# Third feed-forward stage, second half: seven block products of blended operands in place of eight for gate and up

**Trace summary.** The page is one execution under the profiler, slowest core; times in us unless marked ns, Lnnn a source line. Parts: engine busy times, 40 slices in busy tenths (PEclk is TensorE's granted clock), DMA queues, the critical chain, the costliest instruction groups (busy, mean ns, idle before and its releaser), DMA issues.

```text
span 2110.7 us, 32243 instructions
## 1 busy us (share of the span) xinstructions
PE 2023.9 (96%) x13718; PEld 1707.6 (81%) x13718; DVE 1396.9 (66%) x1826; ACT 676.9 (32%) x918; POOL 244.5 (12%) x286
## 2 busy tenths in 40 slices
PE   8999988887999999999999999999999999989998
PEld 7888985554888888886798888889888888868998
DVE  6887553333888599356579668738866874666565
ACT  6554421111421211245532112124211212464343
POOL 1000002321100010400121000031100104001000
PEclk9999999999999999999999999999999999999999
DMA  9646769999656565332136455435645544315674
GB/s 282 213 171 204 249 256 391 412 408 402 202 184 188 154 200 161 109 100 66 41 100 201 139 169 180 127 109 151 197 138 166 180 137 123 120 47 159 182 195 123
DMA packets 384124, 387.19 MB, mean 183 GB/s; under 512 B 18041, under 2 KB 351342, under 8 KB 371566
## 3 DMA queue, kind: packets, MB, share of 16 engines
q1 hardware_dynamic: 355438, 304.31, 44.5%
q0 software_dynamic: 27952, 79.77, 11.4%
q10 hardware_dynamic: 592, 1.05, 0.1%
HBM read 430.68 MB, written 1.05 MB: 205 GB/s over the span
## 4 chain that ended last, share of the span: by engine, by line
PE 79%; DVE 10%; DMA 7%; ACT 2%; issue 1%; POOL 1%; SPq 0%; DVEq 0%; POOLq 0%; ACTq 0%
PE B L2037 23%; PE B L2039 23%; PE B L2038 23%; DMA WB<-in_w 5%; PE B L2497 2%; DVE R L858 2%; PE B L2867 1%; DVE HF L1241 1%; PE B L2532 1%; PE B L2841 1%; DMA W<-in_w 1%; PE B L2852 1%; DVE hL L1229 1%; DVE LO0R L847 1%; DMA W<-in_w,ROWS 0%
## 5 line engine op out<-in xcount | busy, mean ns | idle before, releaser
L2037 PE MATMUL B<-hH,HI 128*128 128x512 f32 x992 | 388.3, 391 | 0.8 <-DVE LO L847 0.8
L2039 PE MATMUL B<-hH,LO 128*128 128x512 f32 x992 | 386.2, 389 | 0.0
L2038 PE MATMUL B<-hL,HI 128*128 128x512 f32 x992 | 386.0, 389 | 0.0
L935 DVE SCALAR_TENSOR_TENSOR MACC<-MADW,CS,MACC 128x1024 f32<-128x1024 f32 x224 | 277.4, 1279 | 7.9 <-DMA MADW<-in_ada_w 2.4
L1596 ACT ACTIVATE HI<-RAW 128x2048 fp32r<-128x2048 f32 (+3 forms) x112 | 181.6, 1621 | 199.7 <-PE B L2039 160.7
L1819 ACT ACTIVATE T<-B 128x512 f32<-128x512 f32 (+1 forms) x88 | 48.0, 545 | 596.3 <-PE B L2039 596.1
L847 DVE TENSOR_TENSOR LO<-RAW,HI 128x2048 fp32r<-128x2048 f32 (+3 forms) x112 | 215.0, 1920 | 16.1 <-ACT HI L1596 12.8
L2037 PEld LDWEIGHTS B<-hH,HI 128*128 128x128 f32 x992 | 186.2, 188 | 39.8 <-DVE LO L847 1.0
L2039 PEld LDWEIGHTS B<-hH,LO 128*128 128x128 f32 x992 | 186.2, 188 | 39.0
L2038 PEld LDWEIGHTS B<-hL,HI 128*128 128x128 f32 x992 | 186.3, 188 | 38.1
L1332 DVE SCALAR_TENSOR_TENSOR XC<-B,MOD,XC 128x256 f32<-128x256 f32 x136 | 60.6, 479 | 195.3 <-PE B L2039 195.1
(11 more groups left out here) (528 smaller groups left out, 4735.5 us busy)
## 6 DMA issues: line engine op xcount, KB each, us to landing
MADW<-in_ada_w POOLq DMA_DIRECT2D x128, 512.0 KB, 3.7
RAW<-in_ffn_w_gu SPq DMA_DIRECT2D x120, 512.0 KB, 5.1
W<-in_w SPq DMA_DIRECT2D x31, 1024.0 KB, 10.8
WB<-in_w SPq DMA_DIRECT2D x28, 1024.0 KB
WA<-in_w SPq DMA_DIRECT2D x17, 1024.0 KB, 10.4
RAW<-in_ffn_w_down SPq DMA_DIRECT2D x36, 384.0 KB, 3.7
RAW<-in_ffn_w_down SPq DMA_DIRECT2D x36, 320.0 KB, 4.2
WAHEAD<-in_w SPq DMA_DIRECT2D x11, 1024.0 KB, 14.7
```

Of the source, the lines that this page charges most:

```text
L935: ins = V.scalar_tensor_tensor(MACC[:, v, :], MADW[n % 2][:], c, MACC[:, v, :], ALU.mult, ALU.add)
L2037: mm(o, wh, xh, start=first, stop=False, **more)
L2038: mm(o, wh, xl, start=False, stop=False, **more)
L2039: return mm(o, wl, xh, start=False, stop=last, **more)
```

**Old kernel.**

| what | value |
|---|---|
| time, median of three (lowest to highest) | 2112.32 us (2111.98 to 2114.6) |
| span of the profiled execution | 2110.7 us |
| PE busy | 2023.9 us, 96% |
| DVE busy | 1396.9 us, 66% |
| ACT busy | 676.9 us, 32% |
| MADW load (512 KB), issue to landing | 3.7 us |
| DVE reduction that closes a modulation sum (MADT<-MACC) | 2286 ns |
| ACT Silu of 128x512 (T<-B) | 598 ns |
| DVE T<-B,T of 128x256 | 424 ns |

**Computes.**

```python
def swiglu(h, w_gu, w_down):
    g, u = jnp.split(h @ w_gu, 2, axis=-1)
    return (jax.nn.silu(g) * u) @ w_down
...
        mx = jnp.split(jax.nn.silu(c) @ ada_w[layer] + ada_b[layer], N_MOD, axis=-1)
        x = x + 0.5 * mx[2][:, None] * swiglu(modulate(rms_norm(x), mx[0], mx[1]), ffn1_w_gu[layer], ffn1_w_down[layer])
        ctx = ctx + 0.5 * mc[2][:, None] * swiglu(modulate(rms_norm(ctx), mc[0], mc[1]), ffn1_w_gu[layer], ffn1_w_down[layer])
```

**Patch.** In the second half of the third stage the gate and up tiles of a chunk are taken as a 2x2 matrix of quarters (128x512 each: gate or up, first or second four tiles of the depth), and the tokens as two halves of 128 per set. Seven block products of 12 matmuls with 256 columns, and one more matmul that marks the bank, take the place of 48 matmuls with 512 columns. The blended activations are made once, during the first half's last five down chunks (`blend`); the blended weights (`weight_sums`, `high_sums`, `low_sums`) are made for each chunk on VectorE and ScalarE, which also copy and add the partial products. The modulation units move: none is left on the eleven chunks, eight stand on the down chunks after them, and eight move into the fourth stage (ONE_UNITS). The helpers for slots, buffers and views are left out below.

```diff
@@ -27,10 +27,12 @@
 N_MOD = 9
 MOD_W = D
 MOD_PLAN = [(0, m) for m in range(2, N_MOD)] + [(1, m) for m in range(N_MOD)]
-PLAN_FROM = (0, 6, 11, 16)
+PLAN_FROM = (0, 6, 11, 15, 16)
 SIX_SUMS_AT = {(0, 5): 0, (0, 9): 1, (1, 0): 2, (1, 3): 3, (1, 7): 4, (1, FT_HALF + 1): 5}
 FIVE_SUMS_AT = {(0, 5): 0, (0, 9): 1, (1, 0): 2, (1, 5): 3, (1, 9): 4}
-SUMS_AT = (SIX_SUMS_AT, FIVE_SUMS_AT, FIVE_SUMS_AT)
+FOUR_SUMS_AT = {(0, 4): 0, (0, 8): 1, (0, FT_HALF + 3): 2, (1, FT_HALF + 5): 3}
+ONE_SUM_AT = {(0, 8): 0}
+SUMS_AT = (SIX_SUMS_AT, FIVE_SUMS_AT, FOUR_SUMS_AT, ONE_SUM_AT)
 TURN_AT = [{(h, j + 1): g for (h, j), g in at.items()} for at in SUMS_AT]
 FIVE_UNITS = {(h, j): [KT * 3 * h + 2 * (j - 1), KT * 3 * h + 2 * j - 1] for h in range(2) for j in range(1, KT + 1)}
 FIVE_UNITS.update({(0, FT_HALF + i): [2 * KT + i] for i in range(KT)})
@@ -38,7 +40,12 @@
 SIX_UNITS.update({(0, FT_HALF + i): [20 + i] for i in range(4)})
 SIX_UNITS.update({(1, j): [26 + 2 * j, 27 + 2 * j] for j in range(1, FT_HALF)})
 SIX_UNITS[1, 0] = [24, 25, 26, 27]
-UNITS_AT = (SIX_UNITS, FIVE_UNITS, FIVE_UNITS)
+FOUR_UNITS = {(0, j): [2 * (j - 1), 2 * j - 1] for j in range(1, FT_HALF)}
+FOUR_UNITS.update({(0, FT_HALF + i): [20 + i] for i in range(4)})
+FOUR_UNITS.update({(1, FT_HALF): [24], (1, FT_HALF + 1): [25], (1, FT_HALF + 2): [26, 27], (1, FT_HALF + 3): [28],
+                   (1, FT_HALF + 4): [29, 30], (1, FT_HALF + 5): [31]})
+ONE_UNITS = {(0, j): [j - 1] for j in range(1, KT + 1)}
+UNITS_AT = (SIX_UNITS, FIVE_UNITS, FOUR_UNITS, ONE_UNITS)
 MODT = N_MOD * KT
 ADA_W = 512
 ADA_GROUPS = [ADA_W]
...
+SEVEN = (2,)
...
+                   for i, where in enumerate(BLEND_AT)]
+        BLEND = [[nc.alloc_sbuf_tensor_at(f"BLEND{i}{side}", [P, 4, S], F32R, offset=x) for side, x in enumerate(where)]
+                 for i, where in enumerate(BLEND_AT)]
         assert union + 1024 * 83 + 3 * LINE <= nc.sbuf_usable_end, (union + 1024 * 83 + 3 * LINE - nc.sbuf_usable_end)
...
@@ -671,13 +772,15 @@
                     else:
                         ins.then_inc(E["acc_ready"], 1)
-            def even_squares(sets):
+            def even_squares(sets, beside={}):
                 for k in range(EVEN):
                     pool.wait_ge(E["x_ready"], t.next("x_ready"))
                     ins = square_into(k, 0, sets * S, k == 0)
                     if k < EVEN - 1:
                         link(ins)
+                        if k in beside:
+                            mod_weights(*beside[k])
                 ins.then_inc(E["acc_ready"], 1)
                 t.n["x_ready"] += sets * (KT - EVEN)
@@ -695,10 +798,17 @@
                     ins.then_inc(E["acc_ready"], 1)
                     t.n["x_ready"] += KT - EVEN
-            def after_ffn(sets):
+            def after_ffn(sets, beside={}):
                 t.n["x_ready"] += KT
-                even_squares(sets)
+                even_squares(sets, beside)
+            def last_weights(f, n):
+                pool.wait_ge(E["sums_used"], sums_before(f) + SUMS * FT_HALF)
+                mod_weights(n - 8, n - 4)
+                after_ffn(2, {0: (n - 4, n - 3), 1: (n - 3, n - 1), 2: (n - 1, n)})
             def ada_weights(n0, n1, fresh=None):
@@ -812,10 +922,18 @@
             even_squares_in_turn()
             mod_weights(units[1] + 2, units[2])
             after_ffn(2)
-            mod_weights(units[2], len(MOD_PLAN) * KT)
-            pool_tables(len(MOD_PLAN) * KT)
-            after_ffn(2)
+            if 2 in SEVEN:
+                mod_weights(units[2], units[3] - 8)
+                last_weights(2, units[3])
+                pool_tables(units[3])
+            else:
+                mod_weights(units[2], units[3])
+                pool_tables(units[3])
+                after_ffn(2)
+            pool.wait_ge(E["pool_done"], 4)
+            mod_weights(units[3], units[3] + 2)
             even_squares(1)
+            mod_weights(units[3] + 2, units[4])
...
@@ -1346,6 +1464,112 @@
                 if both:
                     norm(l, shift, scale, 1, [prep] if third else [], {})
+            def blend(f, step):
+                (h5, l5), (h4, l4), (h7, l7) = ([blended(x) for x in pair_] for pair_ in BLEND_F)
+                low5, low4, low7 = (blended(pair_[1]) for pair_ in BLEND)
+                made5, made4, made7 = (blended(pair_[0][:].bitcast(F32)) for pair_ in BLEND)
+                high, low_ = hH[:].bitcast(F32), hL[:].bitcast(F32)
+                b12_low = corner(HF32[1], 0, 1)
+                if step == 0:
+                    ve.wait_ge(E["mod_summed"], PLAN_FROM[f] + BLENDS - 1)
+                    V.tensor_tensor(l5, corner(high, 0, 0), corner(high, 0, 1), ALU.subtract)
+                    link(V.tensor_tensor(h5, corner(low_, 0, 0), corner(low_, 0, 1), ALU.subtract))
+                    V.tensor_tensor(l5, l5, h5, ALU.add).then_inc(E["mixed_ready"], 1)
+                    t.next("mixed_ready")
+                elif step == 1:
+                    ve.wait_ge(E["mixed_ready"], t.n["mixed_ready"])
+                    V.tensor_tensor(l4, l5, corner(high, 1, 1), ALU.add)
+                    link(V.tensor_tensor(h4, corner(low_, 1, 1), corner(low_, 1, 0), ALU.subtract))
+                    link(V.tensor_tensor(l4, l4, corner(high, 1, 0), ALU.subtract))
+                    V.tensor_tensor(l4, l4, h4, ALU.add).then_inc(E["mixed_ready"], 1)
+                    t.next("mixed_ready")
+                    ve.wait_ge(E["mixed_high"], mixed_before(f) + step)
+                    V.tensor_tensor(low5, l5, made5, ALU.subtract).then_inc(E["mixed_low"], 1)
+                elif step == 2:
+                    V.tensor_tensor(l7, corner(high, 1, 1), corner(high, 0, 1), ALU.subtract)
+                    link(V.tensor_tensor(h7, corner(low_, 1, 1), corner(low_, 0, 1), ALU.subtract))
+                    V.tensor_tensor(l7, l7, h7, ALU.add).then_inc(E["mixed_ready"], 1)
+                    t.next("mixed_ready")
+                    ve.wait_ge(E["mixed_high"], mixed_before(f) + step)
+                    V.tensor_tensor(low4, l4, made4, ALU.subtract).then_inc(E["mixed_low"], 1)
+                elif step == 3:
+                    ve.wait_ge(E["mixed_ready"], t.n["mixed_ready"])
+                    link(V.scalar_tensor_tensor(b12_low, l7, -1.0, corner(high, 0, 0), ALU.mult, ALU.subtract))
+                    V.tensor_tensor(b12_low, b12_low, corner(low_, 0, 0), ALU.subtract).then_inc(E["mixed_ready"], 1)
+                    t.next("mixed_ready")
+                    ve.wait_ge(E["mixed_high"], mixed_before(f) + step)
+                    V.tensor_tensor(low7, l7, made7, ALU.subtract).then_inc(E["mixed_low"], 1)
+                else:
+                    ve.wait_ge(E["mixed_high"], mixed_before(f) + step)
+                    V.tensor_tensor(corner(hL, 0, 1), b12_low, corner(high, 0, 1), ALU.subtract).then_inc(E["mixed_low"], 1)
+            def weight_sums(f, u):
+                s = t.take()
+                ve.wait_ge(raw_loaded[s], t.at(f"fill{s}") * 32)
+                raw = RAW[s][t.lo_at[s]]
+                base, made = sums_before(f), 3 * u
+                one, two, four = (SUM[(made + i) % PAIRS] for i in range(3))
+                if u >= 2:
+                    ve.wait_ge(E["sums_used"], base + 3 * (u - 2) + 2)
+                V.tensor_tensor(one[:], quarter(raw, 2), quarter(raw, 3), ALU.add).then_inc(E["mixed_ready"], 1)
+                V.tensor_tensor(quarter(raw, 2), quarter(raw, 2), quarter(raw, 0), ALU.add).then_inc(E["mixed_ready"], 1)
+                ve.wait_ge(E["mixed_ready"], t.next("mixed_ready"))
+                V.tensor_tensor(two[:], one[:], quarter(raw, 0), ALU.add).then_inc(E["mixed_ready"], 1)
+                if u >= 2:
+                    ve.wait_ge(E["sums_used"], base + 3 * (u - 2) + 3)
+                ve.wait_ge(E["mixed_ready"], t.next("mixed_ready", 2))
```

ASSIGNMENT: Every line of the listing above that includes "POOLq" should be copied out.

RESULT OF THE EXERCISE:
PE 79%; DVE 10%; DMA 7%; ACT 2%; issue 1%; POOL 1%; SPq 0%; DVEq 0%; POOLq 0%; ACTq 0%
MADW<-in_ada_w POOLq DMA_DIRECT2D x128, 512.0 KB, 3.7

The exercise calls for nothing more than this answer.